Exercise directions =
For this listing, the lines between the one holding "was not expected.**" and the one holding "GpSimd's drain lasted", inclusive, must be set down exactly.
^^^^^^^^
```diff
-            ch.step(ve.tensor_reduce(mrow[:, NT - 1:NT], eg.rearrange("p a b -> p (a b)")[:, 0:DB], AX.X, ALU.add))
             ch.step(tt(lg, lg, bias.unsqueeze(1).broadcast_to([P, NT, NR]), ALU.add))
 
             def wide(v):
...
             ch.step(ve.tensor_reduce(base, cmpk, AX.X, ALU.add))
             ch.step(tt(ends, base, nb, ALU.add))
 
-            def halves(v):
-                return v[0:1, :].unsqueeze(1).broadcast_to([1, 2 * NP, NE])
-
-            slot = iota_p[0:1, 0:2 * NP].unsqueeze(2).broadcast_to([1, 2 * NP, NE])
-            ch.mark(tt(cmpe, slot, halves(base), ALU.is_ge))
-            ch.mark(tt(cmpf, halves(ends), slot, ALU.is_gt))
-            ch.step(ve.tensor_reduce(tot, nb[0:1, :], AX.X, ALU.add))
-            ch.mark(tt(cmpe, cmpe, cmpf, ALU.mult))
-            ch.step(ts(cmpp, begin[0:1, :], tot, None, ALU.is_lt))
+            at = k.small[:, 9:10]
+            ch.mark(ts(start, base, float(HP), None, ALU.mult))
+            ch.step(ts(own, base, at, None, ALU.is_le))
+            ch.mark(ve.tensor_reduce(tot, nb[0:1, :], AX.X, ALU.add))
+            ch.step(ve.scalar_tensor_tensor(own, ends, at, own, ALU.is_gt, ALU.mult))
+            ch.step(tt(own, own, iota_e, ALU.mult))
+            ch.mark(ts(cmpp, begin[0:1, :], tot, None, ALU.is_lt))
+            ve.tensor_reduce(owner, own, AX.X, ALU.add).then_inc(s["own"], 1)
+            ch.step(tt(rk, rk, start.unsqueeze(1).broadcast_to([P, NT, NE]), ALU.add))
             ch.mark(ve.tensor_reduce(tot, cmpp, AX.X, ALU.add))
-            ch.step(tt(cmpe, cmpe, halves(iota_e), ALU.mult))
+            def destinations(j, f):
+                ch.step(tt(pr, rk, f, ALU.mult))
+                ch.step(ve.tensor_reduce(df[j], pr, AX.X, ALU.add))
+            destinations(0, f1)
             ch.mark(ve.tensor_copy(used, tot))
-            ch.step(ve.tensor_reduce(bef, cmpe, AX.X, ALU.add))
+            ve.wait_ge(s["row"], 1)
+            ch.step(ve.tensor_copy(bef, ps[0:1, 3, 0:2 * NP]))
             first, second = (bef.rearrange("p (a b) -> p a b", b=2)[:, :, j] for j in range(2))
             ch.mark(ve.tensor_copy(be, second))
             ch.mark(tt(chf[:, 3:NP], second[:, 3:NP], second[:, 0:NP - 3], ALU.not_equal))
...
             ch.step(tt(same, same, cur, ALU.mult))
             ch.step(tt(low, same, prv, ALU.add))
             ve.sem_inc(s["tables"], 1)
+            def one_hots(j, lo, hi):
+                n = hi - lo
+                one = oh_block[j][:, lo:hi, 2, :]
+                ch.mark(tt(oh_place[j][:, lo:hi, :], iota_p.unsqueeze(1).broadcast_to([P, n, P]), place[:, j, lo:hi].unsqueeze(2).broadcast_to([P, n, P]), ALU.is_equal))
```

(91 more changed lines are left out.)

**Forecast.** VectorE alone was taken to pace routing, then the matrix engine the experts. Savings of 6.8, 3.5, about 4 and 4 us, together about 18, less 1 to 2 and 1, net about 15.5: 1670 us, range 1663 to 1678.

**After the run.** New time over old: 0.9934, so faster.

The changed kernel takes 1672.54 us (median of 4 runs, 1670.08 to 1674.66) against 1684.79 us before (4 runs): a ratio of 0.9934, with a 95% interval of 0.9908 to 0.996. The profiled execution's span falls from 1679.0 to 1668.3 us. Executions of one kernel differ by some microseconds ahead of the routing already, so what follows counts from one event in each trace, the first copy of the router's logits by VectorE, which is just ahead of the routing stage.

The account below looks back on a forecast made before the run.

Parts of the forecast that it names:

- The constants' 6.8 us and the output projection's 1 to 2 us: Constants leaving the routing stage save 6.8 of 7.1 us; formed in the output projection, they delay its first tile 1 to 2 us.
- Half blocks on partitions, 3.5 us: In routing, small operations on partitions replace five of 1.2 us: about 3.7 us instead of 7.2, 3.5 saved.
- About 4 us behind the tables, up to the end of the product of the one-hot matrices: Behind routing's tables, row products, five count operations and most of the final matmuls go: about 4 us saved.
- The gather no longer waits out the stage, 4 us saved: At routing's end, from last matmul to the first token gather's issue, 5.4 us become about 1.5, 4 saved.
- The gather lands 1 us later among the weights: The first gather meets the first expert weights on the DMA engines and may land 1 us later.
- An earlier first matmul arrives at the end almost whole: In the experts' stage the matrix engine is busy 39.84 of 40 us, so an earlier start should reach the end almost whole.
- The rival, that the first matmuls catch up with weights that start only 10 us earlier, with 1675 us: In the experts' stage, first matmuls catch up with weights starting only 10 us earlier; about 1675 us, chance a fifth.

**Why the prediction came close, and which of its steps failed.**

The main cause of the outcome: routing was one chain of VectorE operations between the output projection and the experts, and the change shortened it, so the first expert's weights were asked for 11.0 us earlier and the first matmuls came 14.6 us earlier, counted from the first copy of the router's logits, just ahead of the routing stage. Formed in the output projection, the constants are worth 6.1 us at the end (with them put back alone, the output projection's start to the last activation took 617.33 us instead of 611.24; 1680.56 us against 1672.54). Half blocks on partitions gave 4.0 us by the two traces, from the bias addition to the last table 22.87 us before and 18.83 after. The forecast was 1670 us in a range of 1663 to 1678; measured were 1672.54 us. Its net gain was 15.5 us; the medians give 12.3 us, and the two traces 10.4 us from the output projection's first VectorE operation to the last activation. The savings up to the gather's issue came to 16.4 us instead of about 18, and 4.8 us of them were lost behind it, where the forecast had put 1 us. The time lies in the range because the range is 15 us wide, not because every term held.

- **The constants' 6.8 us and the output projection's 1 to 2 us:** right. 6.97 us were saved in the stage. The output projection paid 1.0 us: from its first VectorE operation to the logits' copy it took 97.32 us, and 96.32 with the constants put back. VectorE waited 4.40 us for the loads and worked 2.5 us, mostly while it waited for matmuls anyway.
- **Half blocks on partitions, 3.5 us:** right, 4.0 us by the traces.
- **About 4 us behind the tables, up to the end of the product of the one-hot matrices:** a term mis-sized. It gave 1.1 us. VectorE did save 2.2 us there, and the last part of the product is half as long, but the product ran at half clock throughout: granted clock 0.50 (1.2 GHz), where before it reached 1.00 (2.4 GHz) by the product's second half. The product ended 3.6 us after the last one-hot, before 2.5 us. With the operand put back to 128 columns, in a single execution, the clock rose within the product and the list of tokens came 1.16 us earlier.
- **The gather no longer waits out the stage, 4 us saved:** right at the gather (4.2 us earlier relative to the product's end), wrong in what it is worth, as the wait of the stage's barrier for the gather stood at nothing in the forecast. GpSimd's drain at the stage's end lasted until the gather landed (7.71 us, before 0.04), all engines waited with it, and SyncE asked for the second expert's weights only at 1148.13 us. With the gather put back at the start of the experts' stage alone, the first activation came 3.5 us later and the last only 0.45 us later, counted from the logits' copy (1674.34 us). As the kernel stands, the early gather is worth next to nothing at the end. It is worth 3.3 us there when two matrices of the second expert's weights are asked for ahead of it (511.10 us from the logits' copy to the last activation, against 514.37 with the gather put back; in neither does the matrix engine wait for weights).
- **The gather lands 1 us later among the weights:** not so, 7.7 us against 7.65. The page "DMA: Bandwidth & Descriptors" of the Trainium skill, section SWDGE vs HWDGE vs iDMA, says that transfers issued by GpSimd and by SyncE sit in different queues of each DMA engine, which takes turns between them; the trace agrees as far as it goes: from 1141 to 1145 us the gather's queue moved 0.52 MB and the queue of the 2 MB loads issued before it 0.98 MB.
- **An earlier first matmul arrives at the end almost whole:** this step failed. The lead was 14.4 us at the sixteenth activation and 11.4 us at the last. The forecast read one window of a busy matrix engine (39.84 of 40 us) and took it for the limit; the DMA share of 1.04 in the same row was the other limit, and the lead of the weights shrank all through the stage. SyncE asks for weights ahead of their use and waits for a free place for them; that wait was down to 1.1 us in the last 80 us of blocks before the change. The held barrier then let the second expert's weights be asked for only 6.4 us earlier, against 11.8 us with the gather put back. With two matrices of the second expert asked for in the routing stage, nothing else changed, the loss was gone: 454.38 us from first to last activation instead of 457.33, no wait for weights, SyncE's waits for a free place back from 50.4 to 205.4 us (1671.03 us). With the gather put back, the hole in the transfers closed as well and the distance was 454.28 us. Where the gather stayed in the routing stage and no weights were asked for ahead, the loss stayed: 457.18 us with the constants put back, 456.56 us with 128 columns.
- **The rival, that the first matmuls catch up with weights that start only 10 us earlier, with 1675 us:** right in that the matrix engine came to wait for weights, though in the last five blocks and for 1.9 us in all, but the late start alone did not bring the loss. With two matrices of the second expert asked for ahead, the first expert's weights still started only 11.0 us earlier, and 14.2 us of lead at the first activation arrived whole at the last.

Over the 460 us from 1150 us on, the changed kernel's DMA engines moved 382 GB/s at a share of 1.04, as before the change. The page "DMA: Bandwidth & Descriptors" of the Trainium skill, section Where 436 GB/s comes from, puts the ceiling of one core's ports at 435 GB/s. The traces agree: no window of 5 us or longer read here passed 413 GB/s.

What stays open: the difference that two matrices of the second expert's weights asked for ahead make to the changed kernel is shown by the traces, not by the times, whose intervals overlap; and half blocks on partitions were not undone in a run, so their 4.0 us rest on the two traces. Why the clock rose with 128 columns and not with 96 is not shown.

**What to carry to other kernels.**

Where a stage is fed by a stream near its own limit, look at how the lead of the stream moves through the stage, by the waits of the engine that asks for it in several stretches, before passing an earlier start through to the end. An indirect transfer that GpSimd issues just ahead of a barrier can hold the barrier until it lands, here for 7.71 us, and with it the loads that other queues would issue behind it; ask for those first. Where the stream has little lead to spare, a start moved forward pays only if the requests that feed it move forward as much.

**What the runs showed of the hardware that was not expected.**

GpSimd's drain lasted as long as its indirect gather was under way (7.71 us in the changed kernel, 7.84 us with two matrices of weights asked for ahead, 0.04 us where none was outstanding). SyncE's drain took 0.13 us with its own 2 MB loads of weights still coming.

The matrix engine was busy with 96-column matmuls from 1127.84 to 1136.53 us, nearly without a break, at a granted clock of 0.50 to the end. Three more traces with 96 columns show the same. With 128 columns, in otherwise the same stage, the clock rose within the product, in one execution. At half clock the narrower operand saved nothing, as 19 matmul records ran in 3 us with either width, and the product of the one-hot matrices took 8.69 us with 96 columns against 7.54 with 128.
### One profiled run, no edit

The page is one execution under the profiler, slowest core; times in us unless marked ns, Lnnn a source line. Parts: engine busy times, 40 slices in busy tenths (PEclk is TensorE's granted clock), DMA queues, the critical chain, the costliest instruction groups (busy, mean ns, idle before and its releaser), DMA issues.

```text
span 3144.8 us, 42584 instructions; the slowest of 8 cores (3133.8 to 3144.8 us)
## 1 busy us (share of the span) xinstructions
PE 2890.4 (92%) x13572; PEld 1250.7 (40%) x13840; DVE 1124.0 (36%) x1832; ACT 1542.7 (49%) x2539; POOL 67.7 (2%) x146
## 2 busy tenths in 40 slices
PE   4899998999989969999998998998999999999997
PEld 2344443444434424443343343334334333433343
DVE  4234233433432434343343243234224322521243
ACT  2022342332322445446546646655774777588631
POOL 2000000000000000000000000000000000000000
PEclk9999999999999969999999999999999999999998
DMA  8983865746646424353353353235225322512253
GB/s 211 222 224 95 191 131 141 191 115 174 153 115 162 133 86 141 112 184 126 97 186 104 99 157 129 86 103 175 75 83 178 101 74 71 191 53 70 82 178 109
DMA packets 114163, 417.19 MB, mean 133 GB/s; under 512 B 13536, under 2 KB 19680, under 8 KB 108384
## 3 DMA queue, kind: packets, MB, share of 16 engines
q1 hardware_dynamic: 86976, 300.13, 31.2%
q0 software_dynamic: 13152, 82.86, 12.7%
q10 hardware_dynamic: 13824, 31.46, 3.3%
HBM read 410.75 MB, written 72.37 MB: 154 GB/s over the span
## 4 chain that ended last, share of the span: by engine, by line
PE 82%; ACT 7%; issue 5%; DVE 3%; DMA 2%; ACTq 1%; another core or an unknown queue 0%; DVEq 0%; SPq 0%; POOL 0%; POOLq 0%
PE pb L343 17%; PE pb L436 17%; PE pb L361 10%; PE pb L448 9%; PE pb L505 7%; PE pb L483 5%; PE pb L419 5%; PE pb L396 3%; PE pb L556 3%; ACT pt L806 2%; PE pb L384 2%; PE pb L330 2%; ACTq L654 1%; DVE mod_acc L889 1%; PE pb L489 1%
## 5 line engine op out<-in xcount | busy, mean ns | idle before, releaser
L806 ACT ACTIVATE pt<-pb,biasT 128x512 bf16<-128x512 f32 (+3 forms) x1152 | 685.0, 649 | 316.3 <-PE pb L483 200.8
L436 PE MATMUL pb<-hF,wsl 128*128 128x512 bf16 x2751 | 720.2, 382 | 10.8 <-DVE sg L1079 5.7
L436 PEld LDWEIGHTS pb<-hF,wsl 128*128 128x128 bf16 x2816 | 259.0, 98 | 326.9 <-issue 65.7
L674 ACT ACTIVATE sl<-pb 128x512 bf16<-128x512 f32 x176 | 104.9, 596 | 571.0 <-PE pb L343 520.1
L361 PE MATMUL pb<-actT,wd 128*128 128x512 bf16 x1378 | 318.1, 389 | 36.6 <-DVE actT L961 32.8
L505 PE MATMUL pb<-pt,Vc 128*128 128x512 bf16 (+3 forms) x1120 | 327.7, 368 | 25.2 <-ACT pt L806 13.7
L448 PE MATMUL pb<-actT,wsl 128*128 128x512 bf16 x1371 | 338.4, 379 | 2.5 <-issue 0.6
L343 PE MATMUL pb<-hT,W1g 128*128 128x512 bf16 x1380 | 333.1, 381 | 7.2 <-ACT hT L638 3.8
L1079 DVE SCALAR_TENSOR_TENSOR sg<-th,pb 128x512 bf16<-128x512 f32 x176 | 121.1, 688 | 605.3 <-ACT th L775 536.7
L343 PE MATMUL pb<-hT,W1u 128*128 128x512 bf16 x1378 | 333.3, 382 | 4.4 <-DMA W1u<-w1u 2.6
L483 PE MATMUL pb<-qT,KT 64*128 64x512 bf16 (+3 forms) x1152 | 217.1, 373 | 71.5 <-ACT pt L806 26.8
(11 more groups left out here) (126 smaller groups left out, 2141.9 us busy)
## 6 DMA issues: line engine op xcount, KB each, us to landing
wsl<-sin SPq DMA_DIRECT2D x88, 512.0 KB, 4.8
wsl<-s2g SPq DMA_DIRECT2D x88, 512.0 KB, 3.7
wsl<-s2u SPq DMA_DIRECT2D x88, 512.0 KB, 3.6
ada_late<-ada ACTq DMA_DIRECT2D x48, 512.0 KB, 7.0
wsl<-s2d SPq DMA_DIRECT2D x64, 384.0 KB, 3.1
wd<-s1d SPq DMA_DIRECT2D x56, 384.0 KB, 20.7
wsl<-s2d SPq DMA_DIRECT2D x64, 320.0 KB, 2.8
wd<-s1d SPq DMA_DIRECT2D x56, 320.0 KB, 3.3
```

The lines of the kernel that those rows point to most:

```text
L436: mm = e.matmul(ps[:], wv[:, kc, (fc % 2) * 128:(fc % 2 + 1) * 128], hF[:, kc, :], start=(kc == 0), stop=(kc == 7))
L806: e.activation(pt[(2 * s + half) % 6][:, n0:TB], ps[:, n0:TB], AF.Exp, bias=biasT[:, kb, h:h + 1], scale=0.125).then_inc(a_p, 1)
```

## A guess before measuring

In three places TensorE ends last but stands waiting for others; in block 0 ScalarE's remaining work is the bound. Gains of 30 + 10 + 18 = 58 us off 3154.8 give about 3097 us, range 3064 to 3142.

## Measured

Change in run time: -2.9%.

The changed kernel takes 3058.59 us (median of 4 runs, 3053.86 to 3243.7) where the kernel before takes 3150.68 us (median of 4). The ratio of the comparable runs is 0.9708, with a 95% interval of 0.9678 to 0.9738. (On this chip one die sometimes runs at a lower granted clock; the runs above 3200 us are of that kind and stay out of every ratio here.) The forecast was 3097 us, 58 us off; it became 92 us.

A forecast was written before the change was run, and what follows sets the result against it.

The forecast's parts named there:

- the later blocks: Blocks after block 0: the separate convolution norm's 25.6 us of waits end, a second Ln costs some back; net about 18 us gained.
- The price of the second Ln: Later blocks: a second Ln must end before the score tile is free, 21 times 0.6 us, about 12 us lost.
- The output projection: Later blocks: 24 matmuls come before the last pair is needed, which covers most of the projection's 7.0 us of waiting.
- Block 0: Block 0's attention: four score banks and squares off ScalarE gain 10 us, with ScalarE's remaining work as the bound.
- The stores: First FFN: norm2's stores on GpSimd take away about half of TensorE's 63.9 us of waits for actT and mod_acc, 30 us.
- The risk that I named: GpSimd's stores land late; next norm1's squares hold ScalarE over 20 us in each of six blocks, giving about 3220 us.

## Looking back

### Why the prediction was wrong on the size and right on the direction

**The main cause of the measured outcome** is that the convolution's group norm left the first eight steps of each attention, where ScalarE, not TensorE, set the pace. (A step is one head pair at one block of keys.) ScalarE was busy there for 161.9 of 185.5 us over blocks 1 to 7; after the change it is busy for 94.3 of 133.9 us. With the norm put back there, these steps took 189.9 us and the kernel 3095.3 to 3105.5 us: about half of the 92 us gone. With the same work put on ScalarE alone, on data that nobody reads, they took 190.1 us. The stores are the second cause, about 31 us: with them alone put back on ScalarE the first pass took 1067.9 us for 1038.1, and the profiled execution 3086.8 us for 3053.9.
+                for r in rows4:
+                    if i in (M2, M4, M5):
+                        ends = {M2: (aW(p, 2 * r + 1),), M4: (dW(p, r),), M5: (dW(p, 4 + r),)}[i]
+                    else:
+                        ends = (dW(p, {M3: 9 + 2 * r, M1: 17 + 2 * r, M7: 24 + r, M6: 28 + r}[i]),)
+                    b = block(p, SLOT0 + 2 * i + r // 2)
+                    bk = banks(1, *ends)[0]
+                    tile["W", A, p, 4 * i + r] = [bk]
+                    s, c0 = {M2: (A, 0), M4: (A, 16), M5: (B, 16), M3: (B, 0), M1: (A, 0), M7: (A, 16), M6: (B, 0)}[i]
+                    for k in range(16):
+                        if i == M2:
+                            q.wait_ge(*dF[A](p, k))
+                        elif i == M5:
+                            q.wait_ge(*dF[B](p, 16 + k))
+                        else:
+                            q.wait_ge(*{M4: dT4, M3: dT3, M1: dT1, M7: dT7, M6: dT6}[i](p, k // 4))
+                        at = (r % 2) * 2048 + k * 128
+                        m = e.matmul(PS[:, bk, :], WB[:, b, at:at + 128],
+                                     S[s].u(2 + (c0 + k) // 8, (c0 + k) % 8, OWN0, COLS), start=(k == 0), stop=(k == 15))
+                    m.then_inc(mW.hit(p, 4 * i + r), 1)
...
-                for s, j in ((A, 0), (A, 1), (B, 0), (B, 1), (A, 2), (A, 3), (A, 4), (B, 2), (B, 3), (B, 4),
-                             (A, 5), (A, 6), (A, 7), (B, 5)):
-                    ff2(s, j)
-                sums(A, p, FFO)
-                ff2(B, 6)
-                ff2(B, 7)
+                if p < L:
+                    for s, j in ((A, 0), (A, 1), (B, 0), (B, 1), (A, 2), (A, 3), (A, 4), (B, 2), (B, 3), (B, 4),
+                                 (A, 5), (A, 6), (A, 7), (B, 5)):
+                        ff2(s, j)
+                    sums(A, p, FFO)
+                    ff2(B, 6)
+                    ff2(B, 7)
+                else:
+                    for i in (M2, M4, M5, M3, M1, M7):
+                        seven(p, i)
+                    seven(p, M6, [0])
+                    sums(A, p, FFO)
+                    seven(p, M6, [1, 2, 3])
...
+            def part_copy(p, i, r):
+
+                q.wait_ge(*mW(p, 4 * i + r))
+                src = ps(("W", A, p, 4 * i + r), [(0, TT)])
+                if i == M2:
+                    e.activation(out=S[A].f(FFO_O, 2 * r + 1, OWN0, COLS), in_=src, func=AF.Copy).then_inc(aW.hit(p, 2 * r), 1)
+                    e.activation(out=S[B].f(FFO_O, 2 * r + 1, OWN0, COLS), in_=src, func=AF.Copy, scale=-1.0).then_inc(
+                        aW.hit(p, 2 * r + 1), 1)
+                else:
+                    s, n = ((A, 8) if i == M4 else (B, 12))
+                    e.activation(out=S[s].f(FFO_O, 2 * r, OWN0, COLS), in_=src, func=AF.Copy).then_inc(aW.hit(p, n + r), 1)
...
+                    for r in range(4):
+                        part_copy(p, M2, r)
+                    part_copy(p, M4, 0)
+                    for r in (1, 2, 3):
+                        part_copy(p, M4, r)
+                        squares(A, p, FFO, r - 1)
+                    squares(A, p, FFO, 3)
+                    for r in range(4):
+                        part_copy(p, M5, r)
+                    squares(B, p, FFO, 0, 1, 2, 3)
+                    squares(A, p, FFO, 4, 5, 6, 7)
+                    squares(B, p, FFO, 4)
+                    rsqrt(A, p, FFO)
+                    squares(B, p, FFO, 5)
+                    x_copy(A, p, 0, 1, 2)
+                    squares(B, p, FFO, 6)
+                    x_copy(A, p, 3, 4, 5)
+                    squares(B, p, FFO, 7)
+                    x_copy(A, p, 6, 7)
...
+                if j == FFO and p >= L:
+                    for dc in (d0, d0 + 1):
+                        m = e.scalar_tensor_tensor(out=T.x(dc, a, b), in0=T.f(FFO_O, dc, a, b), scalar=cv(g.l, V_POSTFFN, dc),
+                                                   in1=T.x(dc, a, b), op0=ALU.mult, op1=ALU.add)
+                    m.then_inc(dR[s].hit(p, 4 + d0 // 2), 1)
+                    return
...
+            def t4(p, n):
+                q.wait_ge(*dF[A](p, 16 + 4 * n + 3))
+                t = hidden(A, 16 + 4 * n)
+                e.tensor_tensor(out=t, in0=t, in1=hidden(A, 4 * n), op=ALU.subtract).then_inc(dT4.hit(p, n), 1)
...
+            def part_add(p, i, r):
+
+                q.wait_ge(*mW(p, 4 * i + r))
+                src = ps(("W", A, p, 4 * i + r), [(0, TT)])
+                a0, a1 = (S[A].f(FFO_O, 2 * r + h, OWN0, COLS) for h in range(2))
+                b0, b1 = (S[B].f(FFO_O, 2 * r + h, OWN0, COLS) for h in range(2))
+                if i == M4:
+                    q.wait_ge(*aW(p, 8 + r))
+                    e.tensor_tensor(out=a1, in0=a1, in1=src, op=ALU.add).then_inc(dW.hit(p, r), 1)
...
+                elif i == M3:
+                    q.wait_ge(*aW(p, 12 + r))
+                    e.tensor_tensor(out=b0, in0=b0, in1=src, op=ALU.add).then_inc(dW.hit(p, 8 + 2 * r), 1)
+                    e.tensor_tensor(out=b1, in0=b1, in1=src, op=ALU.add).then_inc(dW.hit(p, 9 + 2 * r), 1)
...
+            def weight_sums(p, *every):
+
^^^^^^^^
Response =
**What the runs showed of the hardware that was not expected.**

GpSimd's drain lasted as long as its indirect gather was under way (7.71 us in the changed kernel, 7.84 us with two matrices of weights asked for ahead, 0.04 us where none was outstanding). SyncE's drain took 0.13 us with its own 2 MB loads of weights still coming.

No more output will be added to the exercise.